#### Task item
Return the number of lines below that contain "held"; nothing else belongs in the reply.

#### Stored data

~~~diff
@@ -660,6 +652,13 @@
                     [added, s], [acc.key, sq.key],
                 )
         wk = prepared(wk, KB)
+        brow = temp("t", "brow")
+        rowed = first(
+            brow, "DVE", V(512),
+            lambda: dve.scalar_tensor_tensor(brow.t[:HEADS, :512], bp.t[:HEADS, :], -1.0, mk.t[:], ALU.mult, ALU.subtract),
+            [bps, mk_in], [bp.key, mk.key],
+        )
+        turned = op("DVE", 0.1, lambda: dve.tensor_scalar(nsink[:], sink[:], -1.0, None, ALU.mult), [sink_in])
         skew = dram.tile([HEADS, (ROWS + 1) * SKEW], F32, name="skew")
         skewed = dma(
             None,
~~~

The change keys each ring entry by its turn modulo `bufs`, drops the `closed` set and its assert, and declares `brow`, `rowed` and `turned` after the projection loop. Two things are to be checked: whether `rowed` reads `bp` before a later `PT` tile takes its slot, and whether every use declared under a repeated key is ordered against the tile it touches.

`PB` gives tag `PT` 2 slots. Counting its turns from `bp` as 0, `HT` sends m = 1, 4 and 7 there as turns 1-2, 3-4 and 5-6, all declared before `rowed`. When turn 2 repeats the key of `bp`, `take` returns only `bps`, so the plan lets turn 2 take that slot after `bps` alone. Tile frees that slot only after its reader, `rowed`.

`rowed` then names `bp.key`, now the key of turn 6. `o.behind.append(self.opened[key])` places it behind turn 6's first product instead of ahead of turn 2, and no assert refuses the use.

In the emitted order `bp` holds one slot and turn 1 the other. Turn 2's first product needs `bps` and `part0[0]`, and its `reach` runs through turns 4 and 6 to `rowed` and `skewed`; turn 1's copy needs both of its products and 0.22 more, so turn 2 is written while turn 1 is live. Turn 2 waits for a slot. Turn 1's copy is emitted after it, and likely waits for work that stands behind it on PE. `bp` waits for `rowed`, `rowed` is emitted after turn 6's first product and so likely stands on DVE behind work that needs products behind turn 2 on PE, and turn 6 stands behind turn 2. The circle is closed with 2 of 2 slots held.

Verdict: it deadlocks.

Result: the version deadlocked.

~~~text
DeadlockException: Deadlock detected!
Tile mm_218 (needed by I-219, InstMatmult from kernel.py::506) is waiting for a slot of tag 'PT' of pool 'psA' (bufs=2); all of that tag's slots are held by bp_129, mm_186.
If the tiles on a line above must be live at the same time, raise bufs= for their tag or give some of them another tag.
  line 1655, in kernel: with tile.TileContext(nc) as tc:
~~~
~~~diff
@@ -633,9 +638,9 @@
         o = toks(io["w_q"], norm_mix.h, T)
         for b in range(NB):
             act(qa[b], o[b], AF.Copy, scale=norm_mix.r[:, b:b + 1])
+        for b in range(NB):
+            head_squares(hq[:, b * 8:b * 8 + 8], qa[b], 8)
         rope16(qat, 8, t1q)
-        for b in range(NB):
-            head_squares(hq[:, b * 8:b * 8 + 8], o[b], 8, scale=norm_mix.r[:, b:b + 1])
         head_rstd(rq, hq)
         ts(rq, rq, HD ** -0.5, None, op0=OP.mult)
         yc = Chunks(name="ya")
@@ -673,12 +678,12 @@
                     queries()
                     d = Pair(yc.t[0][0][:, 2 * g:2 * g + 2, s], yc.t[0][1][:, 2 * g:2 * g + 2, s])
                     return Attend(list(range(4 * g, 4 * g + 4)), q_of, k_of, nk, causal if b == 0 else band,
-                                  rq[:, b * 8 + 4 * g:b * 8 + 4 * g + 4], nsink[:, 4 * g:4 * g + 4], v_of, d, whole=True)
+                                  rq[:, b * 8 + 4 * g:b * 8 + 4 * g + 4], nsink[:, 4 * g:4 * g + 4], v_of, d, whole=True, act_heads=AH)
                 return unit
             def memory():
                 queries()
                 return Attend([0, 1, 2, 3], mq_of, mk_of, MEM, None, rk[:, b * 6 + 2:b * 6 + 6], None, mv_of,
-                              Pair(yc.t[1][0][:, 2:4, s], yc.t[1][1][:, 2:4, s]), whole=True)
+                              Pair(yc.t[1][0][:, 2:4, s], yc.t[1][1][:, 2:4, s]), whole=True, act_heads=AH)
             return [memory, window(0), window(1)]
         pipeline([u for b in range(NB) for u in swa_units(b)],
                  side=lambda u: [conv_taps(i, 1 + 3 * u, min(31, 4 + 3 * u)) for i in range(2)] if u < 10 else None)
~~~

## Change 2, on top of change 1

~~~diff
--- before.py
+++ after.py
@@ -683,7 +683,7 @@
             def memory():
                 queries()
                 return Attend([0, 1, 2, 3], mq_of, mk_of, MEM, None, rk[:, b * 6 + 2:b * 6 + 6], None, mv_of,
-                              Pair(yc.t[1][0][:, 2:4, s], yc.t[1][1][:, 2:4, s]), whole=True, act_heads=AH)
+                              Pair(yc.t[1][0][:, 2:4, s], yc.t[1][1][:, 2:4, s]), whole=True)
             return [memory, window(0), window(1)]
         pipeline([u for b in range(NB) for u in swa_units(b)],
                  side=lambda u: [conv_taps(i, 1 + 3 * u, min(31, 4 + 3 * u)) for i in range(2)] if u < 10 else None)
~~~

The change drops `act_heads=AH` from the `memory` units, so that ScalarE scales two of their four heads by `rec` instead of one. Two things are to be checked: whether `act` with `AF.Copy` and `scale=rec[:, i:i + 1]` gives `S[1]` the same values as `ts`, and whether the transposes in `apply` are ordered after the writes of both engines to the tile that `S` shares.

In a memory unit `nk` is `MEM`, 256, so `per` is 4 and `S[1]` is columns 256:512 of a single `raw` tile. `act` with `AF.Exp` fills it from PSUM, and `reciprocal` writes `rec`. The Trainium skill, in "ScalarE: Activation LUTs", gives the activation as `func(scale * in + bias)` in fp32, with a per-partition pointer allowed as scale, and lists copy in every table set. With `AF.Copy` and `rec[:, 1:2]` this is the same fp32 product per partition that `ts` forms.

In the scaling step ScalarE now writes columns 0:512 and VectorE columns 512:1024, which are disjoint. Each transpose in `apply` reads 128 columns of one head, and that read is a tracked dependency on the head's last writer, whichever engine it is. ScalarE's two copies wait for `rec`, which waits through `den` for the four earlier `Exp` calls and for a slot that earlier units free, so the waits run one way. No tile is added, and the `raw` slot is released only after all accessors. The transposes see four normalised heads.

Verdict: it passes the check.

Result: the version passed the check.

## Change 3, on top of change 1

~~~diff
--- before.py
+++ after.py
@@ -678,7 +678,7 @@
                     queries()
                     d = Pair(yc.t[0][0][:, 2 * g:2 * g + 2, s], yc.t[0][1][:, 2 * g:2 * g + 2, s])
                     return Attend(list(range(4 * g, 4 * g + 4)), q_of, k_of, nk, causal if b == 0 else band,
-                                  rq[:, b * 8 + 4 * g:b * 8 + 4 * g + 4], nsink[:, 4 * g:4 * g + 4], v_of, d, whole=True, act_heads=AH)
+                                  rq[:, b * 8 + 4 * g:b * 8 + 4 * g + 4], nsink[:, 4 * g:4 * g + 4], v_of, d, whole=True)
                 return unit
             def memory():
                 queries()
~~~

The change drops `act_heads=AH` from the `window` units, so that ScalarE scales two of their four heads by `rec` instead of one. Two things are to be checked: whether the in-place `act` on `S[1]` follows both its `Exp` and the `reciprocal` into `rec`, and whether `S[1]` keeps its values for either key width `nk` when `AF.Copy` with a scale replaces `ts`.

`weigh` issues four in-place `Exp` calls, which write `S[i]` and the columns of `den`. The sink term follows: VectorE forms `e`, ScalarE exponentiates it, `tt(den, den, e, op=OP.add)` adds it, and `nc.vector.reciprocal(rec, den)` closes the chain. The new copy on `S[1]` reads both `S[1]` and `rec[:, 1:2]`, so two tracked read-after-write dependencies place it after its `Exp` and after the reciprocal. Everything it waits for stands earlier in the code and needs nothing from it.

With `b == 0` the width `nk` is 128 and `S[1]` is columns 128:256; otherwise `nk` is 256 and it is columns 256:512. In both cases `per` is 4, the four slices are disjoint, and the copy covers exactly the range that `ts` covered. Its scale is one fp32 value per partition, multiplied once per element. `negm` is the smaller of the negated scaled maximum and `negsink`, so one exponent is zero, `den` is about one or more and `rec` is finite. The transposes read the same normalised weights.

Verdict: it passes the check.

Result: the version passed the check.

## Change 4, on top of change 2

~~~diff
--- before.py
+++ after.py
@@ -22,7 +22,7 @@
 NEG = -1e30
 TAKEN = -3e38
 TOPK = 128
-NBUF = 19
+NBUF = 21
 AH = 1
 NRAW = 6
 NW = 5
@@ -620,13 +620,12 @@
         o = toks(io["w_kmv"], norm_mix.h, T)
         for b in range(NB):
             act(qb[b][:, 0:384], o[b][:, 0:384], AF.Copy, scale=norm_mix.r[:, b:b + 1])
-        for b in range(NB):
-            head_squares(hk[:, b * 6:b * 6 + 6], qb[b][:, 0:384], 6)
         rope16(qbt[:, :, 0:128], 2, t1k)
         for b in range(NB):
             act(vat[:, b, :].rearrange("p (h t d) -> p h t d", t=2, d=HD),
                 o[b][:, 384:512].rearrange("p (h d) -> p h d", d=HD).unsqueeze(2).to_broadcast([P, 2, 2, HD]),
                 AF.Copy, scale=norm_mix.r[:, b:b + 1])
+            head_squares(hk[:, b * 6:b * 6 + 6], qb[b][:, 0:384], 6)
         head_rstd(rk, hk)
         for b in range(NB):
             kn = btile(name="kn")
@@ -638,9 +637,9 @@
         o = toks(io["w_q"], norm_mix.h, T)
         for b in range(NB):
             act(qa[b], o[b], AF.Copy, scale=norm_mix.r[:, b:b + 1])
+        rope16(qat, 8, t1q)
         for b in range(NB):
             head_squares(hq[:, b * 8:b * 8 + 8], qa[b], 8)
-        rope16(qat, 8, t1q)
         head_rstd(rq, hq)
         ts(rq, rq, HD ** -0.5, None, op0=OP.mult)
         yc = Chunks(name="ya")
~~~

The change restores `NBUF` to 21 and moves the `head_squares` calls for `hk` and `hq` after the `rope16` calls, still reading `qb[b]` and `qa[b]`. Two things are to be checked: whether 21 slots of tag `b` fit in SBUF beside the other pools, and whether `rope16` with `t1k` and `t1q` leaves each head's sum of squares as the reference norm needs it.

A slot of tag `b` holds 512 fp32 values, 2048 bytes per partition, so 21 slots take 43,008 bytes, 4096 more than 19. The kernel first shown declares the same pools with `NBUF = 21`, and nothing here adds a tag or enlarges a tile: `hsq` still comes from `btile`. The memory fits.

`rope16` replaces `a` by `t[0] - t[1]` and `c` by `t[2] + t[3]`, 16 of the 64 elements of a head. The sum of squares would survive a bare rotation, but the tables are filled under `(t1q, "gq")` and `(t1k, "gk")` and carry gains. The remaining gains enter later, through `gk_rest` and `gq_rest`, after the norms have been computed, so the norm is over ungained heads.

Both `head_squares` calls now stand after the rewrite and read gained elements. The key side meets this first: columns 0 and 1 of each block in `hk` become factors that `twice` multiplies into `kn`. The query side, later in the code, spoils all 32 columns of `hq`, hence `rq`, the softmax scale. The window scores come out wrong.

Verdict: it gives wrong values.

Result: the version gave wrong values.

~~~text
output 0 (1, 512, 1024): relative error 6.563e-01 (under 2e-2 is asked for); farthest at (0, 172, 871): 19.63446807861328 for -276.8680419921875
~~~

#### Written solution
2